EXERCISE MATERIAL →

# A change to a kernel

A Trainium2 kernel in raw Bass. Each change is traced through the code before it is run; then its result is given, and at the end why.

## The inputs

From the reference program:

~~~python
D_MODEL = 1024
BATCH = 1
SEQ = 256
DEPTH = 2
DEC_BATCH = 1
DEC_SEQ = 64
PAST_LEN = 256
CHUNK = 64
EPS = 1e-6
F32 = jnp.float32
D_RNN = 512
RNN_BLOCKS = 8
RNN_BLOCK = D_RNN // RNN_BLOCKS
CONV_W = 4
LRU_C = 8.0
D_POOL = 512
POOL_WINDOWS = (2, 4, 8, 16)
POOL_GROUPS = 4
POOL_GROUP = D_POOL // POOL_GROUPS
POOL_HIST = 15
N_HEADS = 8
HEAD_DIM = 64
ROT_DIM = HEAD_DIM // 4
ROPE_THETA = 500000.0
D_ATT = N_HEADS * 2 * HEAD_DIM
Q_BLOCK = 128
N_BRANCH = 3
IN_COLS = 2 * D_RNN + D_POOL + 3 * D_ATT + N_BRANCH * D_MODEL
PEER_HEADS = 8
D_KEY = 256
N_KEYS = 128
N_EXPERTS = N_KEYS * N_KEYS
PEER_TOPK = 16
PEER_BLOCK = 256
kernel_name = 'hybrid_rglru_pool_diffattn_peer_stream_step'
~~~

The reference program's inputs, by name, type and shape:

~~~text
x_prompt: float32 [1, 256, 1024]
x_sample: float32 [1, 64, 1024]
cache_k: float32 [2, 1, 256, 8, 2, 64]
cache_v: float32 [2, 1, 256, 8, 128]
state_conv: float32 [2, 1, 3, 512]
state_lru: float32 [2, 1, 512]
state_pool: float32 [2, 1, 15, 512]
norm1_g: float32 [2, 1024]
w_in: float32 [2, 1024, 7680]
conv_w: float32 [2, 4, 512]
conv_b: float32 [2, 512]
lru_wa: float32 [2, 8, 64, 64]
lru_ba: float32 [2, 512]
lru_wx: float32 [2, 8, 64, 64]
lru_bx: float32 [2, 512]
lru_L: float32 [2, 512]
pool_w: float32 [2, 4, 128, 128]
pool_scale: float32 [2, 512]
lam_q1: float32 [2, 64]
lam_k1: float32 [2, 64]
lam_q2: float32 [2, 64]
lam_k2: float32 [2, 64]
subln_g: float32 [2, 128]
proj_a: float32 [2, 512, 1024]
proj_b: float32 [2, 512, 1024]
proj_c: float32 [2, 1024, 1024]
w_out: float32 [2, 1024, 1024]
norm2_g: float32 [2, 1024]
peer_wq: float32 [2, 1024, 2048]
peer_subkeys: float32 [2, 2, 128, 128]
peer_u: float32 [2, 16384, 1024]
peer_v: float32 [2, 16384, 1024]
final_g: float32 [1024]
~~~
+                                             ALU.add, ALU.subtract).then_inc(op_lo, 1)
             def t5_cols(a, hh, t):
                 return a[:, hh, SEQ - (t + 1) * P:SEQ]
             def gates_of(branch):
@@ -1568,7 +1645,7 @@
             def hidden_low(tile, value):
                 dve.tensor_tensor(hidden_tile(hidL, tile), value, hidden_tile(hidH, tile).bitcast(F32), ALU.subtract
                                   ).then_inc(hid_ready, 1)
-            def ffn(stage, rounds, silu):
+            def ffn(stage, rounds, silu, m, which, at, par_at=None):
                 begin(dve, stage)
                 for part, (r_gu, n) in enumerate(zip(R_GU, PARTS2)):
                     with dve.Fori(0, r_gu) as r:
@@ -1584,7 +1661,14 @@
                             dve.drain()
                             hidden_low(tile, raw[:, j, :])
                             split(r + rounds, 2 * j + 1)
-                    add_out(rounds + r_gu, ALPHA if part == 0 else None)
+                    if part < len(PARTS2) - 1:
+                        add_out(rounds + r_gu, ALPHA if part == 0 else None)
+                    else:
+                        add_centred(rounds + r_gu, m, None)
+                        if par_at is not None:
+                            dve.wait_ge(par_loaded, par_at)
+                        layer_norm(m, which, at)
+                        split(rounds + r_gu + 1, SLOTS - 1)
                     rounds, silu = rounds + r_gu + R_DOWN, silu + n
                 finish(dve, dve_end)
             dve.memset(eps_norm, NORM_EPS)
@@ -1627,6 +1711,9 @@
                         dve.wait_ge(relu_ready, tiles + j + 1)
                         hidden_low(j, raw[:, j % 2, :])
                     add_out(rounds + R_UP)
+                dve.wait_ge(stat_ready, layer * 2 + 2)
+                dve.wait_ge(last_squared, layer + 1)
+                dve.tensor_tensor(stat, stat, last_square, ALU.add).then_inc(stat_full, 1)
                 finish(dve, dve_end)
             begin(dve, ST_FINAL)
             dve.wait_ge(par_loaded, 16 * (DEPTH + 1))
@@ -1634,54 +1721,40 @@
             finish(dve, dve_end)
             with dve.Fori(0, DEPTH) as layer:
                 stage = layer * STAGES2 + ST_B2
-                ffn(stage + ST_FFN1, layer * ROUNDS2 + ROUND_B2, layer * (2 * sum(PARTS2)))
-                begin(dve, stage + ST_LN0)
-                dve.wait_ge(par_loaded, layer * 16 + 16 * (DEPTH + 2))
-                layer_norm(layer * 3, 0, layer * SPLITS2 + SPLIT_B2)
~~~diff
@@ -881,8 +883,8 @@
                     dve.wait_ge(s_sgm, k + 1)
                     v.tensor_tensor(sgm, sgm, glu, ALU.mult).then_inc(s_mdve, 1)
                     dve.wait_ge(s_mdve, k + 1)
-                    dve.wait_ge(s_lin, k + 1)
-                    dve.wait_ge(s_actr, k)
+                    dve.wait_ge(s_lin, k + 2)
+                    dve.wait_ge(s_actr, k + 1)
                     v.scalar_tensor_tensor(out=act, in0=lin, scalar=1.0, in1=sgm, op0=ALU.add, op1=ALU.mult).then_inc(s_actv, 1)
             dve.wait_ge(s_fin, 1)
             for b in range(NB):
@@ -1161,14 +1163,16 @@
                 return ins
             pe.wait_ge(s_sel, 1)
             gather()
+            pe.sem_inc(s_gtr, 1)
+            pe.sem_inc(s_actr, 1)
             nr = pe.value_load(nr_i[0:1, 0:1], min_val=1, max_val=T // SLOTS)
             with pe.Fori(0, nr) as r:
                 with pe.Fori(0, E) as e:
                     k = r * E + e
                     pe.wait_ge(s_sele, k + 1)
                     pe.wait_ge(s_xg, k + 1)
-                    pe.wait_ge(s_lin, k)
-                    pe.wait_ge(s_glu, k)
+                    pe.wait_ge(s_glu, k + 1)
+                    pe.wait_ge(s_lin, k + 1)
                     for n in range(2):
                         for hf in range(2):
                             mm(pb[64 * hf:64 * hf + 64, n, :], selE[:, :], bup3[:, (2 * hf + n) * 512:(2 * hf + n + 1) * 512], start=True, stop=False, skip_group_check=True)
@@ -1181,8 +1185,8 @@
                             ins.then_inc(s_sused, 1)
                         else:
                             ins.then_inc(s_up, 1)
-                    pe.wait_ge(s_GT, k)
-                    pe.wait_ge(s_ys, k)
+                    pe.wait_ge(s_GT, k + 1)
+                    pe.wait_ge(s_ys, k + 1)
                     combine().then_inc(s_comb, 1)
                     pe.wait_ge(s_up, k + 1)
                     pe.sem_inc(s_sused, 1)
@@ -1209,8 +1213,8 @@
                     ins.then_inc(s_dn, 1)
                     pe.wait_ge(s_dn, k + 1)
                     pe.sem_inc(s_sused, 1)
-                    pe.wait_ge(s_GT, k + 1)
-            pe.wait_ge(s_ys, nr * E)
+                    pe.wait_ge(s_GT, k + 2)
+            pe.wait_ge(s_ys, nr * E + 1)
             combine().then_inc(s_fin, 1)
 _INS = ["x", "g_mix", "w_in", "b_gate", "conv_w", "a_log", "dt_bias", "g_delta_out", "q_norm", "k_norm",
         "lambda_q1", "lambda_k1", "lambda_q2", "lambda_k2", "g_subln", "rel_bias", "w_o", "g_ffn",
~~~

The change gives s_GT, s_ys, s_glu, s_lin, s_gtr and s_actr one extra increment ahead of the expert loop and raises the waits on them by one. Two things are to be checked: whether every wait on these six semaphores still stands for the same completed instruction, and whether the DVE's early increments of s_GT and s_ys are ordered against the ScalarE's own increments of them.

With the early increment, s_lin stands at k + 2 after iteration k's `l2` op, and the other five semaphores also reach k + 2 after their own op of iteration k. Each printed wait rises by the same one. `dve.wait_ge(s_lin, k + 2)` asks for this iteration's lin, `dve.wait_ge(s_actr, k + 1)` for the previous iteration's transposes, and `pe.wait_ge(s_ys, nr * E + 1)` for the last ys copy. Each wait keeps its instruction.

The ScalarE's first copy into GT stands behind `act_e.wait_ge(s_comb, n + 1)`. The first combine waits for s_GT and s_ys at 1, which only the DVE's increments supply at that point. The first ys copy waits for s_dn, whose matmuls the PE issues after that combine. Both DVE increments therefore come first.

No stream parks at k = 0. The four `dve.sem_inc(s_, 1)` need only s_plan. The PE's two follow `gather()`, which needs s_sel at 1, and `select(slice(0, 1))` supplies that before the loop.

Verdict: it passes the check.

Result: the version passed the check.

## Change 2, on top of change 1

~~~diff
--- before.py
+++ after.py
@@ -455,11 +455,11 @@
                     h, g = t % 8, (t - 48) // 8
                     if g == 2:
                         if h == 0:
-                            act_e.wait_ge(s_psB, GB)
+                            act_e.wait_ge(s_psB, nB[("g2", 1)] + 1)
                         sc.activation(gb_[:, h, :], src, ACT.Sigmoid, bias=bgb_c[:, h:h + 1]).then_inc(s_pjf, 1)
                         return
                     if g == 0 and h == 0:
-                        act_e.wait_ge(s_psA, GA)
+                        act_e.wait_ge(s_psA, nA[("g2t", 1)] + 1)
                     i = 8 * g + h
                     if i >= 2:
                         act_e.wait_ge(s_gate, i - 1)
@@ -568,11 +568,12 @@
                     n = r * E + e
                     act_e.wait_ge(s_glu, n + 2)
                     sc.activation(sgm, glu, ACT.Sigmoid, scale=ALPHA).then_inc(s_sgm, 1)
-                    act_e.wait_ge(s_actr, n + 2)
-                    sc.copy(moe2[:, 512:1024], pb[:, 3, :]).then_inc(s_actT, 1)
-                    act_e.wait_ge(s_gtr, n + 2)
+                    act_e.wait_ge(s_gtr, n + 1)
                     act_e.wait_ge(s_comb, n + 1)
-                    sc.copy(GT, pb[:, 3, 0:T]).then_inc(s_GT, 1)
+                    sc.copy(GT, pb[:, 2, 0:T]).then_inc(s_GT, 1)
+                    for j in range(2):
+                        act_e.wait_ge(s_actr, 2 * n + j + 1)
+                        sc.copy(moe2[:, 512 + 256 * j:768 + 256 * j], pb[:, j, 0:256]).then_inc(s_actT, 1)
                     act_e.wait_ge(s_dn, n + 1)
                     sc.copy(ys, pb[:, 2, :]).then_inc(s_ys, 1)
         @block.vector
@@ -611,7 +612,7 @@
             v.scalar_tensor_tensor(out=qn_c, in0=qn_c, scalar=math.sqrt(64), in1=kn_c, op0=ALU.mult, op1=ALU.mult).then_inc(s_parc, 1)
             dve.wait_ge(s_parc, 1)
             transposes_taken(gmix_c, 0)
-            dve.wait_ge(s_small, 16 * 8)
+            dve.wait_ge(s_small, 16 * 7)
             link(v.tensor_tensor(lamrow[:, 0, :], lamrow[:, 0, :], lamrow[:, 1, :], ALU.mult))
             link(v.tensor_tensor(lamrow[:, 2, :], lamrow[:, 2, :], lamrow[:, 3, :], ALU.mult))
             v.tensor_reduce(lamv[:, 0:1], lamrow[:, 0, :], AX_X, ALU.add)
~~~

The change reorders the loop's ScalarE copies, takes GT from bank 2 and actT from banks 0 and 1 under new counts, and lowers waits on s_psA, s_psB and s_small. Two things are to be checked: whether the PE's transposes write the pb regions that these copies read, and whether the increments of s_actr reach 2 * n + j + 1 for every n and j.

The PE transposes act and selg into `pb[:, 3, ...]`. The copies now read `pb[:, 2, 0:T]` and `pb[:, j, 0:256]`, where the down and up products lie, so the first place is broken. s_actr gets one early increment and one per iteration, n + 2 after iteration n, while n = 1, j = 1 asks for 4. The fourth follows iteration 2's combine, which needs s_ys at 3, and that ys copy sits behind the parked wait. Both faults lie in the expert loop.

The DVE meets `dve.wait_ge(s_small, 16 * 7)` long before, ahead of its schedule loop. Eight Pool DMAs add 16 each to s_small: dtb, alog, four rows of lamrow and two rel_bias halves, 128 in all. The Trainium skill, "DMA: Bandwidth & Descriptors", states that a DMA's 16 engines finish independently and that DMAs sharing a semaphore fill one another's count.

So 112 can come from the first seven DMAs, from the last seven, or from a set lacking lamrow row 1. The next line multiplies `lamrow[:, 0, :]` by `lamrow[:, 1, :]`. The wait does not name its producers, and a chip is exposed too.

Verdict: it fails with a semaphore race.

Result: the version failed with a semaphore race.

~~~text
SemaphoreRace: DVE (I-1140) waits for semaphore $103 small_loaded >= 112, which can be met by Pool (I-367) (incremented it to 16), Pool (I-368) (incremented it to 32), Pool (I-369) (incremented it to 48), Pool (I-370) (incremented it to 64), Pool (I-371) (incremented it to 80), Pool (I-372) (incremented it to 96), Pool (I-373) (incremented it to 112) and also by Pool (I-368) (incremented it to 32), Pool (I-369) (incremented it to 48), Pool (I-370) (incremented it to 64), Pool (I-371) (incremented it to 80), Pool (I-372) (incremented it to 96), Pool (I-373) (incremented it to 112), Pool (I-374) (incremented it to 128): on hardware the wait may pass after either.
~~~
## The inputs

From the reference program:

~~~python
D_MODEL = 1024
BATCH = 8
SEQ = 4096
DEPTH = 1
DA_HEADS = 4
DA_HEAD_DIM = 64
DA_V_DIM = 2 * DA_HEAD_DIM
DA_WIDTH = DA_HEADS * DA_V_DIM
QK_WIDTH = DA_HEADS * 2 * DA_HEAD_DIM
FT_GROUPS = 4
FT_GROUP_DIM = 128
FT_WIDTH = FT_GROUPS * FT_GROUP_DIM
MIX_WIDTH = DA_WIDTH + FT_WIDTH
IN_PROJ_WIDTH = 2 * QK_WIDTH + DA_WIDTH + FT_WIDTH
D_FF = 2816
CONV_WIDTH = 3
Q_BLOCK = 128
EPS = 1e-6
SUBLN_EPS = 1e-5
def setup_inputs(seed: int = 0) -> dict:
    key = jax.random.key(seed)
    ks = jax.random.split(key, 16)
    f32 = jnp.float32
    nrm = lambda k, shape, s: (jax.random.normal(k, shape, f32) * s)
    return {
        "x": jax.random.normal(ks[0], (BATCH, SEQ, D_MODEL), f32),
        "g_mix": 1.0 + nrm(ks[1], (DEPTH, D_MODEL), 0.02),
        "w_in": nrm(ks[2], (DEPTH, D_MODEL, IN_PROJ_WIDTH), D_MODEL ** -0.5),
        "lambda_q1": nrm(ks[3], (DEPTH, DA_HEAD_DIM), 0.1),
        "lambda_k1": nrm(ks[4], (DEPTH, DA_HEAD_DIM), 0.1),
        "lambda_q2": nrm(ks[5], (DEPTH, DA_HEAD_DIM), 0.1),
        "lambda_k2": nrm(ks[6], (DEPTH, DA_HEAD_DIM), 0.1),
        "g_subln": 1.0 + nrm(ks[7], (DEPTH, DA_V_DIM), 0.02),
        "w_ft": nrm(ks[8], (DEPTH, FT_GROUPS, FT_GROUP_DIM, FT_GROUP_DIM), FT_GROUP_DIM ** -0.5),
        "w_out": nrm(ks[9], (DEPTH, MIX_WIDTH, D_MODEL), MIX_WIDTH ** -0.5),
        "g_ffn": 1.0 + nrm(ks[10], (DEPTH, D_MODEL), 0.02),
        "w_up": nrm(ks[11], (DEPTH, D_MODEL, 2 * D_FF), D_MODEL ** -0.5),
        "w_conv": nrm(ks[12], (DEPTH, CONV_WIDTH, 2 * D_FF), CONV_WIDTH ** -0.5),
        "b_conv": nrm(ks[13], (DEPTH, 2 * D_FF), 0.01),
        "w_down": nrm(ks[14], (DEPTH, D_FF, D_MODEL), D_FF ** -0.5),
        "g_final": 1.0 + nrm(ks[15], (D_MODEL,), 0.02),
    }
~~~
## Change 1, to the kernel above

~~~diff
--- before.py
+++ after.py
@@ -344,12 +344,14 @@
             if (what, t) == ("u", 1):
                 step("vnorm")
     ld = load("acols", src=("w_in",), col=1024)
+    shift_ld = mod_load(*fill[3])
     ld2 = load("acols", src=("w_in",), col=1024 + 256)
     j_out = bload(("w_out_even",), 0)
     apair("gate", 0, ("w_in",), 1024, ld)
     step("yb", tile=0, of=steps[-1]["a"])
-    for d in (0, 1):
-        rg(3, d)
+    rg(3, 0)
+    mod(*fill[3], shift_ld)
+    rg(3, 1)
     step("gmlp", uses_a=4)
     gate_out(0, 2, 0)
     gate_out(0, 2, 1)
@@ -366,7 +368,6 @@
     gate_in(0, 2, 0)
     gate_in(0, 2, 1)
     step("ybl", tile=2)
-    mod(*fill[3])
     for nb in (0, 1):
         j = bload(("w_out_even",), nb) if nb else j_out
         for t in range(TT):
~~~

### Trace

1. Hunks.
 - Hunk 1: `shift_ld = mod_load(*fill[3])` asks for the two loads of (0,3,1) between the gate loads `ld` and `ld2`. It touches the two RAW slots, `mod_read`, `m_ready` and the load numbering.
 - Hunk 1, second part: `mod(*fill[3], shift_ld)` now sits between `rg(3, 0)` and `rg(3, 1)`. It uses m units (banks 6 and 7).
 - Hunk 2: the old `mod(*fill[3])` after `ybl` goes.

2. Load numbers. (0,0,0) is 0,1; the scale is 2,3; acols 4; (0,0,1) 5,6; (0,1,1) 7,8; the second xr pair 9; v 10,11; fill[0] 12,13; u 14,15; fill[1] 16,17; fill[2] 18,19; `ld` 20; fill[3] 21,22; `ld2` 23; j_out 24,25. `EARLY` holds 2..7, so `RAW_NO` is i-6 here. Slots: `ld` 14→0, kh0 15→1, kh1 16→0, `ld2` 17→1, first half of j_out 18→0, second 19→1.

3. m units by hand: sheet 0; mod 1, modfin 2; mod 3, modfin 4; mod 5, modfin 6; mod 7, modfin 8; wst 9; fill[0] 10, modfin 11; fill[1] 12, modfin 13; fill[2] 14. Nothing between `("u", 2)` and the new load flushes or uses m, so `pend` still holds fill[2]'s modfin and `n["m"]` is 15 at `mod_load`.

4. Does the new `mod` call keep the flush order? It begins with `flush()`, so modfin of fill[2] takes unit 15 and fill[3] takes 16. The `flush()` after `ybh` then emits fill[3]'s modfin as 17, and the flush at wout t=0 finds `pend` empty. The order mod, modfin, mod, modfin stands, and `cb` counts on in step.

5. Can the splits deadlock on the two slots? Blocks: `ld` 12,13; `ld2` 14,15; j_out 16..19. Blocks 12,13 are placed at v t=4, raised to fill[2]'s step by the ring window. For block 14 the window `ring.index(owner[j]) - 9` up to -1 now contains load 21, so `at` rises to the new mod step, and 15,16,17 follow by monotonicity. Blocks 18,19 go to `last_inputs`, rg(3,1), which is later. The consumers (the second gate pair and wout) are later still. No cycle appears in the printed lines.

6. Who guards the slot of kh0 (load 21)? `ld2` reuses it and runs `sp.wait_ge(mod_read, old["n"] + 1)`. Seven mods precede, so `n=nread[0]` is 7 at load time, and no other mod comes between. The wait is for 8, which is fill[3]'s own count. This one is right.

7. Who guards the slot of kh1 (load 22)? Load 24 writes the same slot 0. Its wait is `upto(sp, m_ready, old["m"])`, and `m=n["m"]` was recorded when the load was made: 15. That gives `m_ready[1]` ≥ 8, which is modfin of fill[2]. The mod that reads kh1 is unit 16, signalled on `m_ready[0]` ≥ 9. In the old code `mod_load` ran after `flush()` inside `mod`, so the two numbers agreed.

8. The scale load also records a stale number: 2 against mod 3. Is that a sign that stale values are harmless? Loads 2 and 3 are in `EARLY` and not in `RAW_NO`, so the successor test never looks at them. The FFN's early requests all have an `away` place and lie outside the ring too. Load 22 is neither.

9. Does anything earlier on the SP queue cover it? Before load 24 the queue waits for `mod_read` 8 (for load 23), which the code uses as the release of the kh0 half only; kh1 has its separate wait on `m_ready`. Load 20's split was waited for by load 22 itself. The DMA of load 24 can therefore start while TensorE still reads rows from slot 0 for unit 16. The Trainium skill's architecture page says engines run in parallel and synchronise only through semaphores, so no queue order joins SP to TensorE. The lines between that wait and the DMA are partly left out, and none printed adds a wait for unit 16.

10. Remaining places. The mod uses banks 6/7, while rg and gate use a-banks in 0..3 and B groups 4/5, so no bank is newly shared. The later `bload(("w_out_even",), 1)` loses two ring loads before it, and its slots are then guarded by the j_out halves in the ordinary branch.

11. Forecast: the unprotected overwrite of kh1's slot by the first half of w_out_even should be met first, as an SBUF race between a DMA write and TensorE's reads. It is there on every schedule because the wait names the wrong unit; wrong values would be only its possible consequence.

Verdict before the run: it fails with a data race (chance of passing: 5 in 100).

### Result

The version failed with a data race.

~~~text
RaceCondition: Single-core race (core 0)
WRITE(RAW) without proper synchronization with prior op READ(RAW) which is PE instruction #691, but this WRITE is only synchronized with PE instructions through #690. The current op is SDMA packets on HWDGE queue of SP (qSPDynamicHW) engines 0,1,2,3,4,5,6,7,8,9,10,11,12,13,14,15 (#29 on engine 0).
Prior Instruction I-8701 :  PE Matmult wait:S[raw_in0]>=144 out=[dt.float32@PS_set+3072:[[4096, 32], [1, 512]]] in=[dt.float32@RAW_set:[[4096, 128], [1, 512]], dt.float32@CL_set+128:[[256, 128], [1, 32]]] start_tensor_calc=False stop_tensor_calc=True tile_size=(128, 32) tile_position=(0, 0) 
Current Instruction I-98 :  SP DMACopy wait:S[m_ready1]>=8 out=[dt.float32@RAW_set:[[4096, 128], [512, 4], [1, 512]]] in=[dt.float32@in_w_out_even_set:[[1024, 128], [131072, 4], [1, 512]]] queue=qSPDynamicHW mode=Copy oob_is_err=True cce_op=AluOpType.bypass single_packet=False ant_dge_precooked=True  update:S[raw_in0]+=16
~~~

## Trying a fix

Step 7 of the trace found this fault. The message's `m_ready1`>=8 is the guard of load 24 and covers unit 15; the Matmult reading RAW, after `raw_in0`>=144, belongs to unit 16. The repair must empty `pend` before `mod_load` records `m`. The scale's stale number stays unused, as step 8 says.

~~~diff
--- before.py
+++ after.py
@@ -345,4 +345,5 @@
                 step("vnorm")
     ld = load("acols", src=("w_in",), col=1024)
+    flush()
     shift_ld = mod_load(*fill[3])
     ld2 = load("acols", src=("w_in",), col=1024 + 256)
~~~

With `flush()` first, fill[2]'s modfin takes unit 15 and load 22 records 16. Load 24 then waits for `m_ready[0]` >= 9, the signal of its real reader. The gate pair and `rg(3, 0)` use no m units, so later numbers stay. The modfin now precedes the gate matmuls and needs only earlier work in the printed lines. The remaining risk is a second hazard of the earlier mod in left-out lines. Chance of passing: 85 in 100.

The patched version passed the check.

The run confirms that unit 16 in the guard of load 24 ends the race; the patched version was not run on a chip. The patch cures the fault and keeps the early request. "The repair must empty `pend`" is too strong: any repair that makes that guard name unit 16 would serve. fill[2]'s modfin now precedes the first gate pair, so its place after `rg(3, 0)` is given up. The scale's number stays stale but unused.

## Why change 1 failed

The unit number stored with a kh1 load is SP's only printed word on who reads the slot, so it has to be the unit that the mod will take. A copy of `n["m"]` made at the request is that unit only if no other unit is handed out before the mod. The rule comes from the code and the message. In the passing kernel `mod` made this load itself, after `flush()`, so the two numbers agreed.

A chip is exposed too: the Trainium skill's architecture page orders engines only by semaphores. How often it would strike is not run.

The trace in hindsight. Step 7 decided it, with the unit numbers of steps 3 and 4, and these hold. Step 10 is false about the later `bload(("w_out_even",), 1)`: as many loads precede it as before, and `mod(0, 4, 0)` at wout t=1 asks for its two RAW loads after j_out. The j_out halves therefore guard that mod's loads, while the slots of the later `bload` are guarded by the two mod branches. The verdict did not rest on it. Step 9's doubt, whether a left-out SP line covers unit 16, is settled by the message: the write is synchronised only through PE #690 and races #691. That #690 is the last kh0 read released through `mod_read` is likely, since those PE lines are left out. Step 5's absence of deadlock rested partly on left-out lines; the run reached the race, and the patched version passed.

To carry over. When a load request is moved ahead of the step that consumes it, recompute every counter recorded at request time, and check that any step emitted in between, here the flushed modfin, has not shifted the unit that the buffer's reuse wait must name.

DIRECTIONS →
Look above for the line holding "The ScalarE's first" and the line holding "Verdict: it passes the check.", then output exactly those two lines and every line between them, nothing more.

ANSWER TO THE PROBLEM →
The ScalarE's first copy into GT stands behind `act_e.wait_ge(s_comb, n + 1)`. The first combine waits for s_GT and s_ys at 1, which only the DVE's increments supply at that point. The first ys copy waits for s_dn, whose matmuls the PE issues after that combine. Both DVE increments therefore come first.

No stream parks at k = 0. The four `dve.sem_inc(s_, 1)` need only s_plan. The PE's two follow `gather()`, which needs s_sel at 1, and `select(slice(0, 1))` supplies that before the loop.

Verdict: it passes the check.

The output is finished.